__The problem__
Output the data that follows exactly, line for line.

[Stored data entries]

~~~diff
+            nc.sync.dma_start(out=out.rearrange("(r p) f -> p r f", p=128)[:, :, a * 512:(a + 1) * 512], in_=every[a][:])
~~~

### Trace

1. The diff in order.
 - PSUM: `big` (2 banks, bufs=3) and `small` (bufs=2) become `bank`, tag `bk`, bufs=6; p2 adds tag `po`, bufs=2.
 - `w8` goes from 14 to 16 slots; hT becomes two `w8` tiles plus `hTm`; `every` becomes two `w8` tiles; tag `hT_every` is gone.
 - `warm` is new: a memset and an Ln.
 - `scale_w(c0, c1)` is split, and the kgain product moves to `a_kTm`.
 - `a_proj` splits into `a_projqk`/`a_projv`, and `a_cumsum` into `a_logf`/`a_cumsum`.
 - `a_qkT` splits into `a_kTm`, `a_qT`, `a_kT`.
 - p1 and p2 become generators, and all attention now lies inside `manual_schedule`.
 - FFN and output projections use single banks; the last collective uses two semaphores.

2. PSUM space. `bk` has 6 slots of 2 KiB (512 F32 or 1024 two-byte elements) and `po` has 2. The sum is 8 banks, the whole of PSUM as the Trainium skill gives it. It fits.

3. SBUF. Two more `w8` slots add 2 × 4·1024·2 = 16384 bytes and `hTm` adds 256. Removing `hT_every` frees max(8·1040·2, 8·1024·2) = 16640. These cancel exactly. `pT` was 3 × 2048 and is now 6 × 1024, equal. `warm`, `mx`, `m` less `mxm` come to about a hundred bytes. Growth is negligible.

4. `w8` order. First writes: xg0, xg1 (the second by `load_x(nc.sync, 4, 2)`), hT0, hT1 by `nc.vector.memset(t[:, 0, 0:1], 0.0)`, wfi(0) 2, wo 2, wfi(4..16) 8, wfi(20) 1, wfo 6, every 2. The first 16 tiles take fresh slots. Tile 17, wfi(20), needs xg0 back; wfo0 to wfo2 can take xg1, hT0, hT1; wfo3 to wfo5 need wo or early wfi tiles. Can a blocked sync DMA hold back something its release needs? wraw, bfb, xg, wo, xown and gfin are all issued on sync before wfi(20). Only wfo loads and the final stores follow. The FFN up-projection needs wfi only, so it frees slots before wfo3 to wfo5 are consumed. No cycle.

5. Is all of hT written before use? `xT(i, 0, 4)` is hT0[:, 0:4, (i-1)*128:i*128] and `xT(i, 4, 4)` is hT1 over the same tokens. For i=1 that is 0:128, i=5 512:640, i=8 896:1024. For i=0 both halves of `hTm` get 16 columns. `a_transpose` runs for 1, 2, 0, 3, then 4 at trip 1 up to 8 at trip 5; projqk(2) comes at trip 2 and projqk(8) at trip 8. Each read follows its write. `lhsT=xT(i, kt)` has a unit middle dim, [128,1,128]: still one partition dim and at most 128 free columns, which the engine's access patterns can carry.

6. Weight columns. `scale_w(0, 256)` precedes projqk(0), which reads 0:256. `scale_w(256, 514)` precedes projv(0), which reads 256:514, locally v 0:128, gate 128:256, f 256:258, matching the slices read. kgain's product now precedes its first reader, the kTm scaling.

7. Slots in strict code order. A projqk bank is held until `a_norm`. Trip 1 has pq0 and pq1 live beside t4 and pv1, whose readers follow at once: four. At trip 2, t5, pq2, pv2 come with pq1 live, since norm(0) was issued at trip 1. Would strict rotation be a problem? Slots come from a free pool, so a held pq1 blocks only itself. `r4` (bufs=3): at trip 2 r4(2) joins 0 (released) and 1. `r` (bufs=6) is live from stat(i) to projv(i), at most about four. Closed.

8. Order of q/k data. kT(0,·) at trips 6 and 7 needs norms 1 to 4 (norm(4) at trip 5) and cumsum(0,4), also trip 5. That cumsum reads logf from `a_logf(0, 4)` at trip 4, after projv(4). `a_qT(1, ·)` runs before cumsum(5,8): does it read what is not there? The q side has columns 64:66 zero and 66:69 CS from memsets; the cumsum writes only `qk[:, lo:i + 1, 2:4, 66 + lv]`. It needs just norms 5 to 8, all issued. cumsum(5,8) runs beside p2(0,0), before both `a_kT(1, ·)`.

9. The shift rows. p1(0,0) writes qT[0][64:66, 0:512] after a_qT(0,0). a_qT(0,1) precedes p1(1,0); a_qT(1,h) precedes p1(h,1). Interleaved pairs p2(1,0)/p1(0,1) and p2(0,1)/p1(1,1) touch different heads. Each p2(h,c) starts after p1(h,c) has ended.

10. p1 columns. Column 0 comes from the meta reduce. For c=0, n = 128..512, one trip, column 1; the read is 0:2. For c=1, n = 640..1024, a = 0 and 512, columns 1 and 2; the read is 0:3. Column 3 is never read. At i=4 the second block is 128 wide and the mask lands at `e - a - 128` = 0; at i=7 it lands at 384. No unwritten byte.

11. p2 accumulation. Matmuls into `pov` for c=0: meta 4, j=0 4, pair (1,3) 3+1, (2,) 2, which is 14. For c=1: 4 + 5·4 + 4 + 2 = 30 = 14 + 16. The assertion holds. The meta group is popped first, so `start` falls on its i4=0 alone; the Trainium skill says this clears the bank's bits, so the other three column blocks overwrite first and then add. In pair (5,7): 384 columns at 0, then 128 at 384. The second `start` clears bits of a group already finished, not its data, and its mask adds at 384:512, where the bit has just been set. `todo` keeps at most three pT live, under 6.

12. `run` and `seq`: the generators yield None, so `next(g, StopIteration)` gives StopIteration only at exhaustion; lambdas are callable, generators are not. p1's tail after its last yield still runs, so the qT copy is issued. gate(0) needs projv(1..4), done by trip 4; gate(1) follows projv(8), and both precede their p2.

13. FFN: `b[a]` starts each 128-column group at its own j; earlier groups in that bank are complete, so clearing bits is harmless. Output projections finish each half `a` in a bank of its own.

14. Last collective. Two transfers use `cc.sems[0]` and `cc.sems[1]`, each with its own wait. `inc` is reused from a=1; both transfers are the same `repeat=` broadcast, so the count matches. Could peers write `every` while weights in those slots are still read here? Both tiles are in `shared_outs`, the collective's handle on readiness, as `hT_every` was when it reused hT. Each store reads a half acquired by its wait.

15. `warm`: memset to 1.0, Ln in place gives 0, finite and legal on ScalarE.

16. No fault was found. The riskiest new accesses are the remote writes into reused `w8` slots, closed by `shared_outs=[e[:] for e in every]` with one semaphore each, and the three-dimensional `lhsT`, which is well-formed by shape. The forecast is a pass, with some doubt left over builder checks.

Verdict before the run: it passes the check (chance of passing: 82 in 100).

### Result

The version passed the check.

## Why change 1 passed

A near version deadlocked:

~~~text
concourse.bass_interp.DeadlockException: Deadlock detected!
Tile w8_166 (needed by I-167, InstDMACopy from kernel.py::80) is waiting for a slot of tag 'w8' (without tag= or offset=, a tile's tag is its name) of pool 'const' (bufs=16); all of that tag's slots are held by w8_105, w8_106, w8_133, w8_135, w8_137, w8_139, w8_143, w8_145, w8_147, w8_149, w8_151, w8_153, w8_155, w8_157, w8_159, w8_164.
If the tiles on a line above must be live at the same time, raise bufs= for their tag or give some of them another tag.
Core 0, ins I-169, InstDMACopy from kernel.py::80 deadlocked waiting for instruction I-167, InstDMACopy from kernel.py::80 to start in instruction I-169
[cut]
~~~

__Response below__
~~~diff
+            nc.sync.dma_start(out=out.rearrange("(r p) f -> p r f", p=128)[:, :, a * 512:(a + 1) * 512], in_=every[a][:])
~~~

### Trace

1. The diff in order.
 - PSUM: `big` (2 banks, bufs=3) and `small` (bufs=2) become `bank`, tag `bk`, bufs=6; p2 adds tag `po`, bufs=2.
 - `w8` goes from 14 to 16 slots; hT becomes two `w8` tiles plus `hTm`; `every` becomes two `w8` tiles; tag `hT_every` is gone.
 - `warm` is new: a memset and an Ln.
 - `scale_w(c0, c1)` is split, and the kgain product moves to `a_kTm`.
 - `a_proj` splits into `a_projqk`/`a_projv`, and `a_cumsum` into `a_logf`/`a_cumsum`.
 - `a_qkT` splits into `a_kTm`, `a_qT`, `a_kT`.
 - p1 and p2 become generators, and all attention now lies inside `manual_schedule`.
 - FFN and output projections use single banks; the last collective uses two semaphores.

2. PSUM space. `bk` has 6 slots of 2 KiB (512 F32 or 1024 two-byte elements) and `po` has 2. The sum is 8 banks, the whole of PSUM as the Trainium skill gives it. It fits.

3. SBUF. Two more `w8` slots add 2 × 4·1024·2 = 16384 bytes and `hTm` adds 256. Removing `hT_every` frees max(8·1040·2, 8·1024·2) = 16640. These cancel exactly. `pT` was 3 × 2048 and is now 6 × 1024, equal. `warm`, `mx`, `m` less `mxm` come to about a hundred bytes. Growth is negligible.

4. `w8` order. First writes: xg0, xg1 (the second by `load_x(nc.sync, 4, 2)`), hT0, hT1 by `nc.vector.memset(t[:, 0, 0:1], 0.0)`, wfi(0) 2, wo 2, wfi(4..16) 8, wfi(20) 1, wfo 6, every 2. The first 16 tiles take fresh slots. Tile 17, wfi(20), needs xg0 back; wfo0 to wfo2 can take xg1, hT0, hT1; wfo3 to wfo5 need wo or early wfi tiles. Can a blocked sync DMA hold back something its release needs? wraw, bfb, xg, wo, xown and gfin are all issued on sync before wfi(20). Only wfo loads and the final stores follow. The FFN up-projection needs wfi only, so it frees slots before wfo3 to wfo5 are consumed. No cycle.

5. Is all of hT written before use? `xT(i, 0, 4)` is hT0[:, 0:4, (i-1)*128:i*128] and `xT(i, 4, 4)` is hT1 over the same tokens. For i=1 that is 0:128, i=5 512:640, i=8 896:1024. For i=0 both halves of `hTm` get 16 columns. `a_transpose` runs for 1, 2, 0, 3, then 4 at trip 1 up to 8 at trip 5; projqk(2) comes at trip 2 and projqk(8) at trip 8. Each read follows its write. `lhsT=xT(i, kt)` has a unit middle dim, [128,1,128]: still one partition dim and at most 128 free columns, which the engine's access patterns can carry.

6. Weight columns. `scale_w(0, 256)` precedes projqk(0), which reads 0:256. `scale_w(256, 514)` precedes projv(0), which reads 256:514, locally v 0:128, gate 128:256, f 256:258, matching the slices read. kgain's product now precedes its first reader, the kTm scaling.

7. Slots in strict code order. A projqk bank is held until `a_norm`. Trip 1 has pq0 and pq1 live beside t4 and pv1, whose readers follow at once: four. At trip 2, t5, pq2, pv2 come with pq1 live, since norm(0) was issued at trip 1. Would strict rotation be a problem? Slots come from a free pool, so a held pq1 blocks only itself. `r4` (bufs=3): at trip 2 r4(2) joins 0 (released) and 1. `r` (bufs=6) is live from stat(i) to projv(i), at most about four. Closed.

8. Order of q/k data. kT(0,·) at trips 6 and 7 needs norms 1 to 4 (norm(4) at trip 5) and cumsum(0,4), also trip 5. That cumsum reads logf from `a_logf(0, 4)` at trip 4, after projv(4). `a_qT(1, ·)` runs before cumsum(5,8): does it read what is not there? The q side has columns 64:66 zero and 66:69 CS from memsets; the cumsum writes only `qk[:, lo:i + 1, 2:4, 66 + lv]`. It needs just norms 5 to 8, all issued. cumsum(5,8) runs beside p2(0,0), before both `a_kT(1, ·)`.

9. The shift rows. p1(0,0) writes qT[0][64:66, 0:512] after a_qT(0,0). a_qT(0,1) precedes p1(1,0); a_qT(1,h) precedes p1(h,1). Interleaved pairs p2(1,0)/p1(0,1) and p2(0,1)/p1(1,1) touch different heads. Each p2(h,c) starts after p1(h,c) has ended.

10. p1 columns. Column 0 comes from the meta reduce. For c=0, n = 128..512, one trip, column 1; the read is 0:2. For c=1, n = 640..1024, a = 0 and 512, columns 1 and 2; the read is 0:3. Column 3 is never read. At i=4 the second block is 128 wide and the mask lands at `e - a - 128` = 0; at i=7 it lands at 384. No unwritten byte.

11. p2 accumulation. Matmuls into `pov` for c=0: meta 4, j=0 4, pair (1,3) 3+1, (2,) 2, which is 14. For c=1: 4 + 5·4 + 4 + 2 = 30 = 14 + 16. The assertion holds. The meta group is popped first, so `start` falls on its i4=0 alone; the Trainium skill says this clears the bank's bits, so the other three column blocks overwrite first and then add. In pair (5,7): 384 columns at 0, then 128 at 384. The second `start` clears bits of a group already finished, not its data, and its mask adds at 384:512, where the bit has just been set. `todo` keeps at most three pT live, under 6.

12. `run` and `seq`: the generators yield None, so `next(g, StopIteration)` gives StopIteration only at exhaustion; lambdas are callable, generators are not. p1's tail after its last yield still runs, so the qT copy is issued. gate(0) needs projv(1..4), done by trip 4; gate(1) follows projv(8), and both precede their p2.

13. FFN: `b[a]` starts each 128-column group at its own j; earlier groups in that bank are complete, so clearing bits is harmless. Output projections finish each half `a` in a bank of its own.

14. Last collective. Two transfers use `cc.sems[0]` and `cc.sems[1]`, each with its own wait. `inc` is reused from a=1; both transfers are the same `repeat=` broadcast, so the count matches. Could peers write `every` while weights in those slots are still read here? Both tiles are in `shared_outs`, the collective's handle on readiness, as `hT_every` was when it reused hT. Each store reads a half acquired by its wait.

15. `warm`: memset to 1.0, Ln in place gives 0, finite and legal on ScalarE.

16. No fault was found. The riskiest new accesses are the remote writes into reused `w8` slots, closed by `shared_outs=[e[:] for e in every]` with one semaphore each, and the three-dimensional `lhsT`, which is well-formed by shape. The forecast is a pass, with some doubt left over builder checks.

Verdict before the run: it passes the check (chance of passing: 82 in 100).

### Result

The version passed the check.

## Why change 1 passed

A near version deadlocked:

~~~text
concourse.bass_interp.DeadlockException: Deadlock detected!
Tile w8_166 (needed by I-167, InstDMACopy from kernel.py::80) is waiting for a slot of tag 'w8' (without tag= or offset=, a tile's tag is its name) of pool 'const' (bufs=16); all of that tag's slots are held by w8_105, w8_106, w8_133, w8_135, w8_137, w8_139, w8_143, w8_145, w8_147, w8_149, w8_151, w8_153, w8_155, w8_157, w8_159, w8_164.
If the tiles on a line above must be live at the same time, raise bufs= for their tag or give some of them another tag.
Core 0, ins I-169, InstDMACopy from kernel.py::80 deadlocked waiting for instruction I-167, InstDMACopy from kernel.py::80 to start in instruction I-169
[cut]
~~~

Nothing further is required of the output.